Segment Start: Dataset extract

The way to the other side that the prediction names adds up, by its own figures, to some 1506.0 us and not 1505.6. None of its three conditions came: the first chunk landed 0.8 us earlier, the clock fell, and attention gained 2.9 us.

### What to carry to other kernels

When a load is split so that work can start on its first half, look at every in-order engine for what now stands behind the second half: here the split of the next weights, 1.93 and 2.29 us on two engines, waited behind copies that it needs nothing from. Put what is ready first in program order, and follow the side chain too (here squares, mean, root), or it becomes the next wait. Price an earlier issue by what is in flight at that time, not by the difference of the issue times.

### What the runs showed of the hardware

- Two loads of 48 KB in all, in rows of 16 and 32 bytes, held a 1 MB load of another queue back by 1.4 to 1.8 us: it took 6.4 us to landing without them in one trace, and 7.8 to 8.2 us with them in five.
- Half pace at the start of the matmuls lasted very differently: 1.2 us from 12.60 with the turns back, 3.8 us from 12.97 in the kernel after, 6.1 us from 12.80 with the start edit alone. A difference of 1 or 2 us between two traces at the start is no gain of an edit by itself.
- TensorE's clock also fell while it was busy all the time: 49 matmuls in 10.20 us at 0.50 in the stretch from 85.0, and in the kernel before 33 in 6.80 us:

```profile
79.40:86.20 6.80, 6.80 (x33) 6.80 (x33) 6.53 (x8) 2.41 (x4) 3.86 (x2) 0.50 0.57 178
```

Segment End: Dataset extract
Segment Start: Dataset extract

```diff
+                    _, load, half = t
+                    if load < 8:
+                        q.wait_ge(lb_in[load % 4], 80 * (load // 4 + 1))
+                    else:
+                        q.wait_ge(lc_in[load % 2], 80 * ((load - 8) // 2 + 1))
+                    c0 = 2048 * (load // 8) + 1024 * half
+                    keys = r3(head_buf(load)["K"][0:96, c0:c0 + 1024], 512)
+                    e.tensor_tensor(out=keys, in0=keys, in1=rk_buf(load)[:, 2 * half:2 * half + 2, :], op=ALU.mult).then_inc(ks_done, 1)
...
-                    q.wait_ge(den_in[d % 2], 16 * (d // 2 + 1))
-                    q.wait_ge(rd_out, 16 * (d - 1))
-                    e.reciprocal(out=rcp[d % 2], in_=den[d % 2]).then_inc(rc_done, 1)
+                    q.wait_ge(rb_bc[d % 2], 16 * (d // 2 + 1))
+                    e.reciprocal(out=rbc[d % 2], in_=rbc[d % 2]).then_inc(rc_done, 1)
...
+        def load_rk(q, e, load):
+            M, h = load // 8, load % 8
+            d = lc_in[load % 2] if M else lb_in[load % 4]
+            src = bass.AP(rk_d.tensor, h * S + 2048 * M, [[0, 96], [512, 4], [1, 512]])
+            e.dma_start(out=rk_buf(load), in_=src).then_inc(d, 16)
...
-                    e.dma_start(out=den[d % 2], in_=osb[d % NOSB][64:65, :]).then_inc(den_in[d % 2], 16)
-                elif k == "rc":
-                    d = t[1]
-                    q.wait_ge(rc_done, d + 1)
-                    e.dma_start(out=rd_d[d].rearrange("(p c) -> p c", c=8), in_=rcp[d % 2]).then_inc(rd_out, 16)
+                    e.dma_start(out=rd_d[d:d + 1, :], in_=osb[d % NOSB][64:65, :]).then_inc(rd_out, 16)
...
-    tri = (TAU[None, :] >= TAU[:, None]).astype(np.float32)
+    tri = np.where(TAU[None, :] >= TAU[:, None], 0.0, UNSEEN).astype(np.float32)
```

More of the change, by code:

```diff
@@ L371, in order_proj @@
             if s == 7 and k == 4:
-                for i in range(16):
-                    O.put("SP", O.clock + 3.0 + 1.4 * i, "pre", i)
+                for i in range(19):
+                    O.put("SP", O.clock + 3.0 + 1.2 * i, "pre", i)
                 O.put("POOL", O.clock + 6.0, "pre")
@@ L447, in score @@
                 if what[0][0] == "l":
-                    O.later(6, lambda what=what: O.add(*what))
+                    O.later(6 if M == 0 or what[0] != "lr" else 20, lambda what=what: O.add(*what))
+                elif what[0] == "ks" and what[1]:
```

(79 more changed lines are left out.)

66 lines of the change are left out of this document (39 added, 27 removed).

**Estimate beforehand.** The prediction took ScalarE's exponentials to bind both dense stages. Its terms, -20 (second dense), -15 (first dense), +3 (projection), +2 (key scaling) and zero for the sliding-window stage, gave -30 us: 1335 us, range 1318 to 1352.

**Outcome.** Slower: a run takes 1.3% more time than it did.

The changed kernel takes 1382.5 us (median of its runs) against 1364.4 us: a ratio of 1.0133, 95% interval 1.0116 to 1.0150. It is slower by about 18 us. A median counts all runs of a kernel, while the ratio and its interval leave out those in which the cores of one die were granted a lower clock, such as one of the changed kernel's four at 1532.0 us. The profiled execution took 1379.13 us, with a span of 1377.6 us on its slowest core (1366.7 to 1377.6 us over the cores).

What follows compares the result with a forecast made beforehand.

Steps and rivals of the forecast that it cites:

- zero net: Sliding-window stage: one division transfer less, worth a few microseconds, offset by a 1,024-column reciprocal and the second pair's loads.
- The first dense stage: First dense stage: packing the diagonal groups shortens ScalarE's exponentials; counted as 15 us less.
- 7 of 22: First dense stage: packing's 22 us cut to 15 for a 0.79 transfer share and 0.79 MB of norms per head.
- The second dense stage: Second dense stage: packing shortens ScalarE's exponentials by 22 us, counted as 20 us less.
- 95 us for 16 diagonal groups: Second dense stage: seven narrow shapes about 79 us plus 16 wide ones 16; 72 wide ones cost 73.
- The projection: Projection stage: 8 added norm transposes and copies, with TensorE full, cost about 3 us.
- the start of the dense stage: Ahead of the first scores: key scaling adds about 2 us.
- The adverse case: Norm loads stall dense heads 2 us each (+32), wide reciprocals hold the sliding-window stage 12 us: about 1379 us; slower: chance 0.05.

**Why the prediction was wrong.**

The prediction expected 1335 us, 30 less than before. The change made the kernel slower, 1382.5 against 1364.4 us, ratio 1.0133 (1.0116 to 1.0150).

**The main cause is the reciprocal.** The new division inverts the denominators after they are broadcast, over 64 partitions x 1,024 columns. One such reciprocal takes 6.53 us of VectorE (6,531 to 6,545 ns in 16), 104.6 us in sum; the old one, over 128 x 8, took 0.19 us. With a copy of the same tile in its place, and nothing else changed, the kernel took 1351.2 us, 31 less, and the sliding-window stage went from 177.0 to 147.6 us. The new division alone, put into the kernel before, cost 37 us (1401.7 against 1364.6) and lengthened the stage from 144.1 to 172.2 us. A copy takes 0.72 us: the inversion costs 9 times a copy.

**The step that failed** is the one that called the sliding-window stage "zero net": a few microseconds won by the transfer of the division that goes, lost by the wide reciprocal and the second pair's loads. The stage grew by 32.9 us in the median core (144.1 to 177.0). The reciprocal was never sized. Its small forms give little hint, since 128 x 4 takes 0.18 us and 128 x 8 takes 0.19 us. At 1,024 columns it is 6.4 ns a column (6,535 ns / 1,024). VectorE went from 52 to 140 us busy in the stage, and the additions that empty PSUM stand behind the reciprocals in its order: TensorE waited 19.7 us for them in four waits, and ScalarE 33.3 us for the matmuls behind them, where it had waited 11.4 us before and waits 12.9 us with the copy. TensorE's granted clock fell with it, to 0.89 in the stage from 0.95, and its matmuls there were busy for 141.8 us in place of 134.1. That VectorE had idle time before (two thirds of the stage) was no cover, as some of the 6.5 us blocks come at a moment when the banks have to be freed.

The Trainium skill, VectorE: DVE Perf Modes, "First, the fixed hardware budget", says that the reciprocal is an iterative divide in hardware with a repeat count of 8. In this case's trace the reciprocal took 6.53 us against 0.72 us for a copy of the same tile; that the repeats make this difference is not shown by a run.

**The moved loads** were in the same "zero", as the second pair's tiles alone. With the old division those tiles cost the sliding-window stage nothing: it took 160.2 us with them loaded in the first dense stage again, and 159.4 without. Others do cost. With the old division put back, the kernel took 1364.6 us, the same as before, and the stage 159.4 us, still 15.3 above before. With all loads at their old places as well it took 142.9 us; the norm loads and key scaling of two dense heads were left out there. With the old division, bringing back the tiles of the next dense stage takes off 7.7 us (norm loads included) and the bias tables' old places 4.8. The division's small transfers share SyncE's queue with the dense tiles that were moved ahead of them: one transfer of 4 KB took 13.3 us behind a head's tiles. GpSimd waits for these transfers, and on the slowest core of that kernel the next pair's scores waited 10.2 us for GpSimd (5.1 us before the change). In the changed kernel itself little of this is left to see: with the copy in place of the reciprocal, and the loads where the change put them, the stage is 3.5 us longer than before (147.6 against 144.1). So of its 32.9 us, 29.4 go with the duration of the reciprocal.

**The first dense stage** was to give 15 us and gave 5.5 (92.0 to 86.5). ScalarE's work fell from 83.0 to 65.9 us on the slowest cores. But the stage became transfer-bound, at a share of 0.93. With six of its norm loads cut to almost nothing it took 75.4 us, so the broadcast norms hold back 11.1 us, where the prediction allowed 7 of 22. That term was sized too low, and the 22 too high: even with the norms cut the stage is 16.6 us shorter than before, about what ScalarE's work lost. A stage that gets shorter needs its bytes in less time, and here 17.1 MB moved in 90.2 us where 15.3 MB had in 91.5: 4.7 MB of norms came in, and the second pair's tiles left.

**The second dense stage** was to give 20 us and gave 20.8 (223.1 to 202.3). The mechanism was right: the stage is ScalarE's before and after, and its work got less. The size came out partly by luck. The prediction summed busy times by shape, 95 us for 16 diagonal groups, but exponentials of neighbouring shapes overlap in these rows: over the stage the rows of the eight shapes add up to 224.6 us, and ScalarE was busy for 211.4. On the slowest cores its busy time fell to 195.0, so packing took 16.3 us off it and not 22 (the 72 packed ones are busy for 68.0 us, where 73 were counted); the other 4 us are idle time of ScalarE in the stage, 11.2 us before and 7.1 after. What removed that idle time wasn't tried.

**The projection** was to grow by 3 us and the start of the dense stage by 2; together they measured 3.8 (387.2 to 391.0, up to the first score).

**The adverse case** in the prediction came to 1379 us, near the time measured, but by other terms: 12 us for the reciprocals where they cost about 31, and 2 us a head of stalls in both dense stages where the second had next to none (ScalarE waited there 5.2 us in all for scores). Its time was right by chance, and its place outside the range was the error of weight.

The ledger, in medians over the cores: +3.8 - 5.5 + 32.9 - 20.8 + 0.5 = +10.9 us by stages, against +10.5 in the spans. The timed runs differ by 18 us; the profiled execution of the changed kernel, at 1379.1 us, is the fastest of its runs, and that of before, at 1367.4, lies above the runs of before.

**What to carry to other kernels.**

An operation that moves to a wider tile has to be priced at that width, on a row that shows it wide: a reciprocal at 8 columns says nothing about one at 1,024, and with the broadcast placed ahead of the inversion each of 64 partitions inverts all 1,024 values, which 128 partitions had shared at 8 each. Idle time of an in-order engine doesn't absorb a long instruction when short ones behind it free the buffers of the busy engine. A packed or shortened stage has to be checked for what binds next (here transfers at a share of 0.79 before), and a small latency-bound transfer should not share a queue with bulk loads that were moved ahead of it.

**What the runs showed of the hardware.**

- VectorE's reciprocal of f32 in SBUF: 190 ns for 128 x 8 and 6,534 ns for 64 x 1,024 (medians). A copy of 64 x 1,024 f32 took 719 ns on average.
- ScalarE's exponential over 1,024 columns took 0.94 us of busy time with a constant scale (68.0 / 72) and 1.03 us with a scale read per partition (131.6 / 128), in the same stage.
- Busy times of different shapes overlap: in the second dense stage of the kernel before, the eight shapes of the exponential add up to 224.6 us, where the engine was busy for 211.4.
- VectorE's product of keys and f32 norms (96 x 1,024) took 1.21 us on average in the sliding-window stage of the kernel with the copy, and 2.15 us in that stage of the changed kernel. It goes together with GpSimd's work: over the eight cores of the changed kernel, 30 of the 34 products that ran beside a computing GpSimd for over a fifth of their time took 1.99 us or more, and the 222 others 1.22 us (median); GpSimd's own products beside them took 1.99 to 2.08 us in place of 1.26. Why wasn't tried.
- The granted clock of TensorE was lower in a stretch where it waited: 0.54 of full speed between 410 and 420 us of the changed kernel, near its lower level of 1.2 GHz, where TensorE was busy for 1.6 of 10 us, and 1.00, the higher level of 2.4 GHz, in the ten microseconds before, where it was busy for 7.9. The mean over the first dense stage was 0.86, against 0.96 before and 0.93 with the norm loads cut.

Segment End: Dataset extract

> Task objective:
Could you restate, word for word, the lines above from the one with "- 95 us for" to the one with "- The projection: Projection", both included?

> Answer area:
- 95 us for 16 diagonal groups: Second dense stage: seven narrow shapes about 79 us plus 16 wide ones 16; 72 wide ones cost 73.
- The projection: Projection stage: 8 added norm transposes and copies, with TensorE full, cost about 3 us.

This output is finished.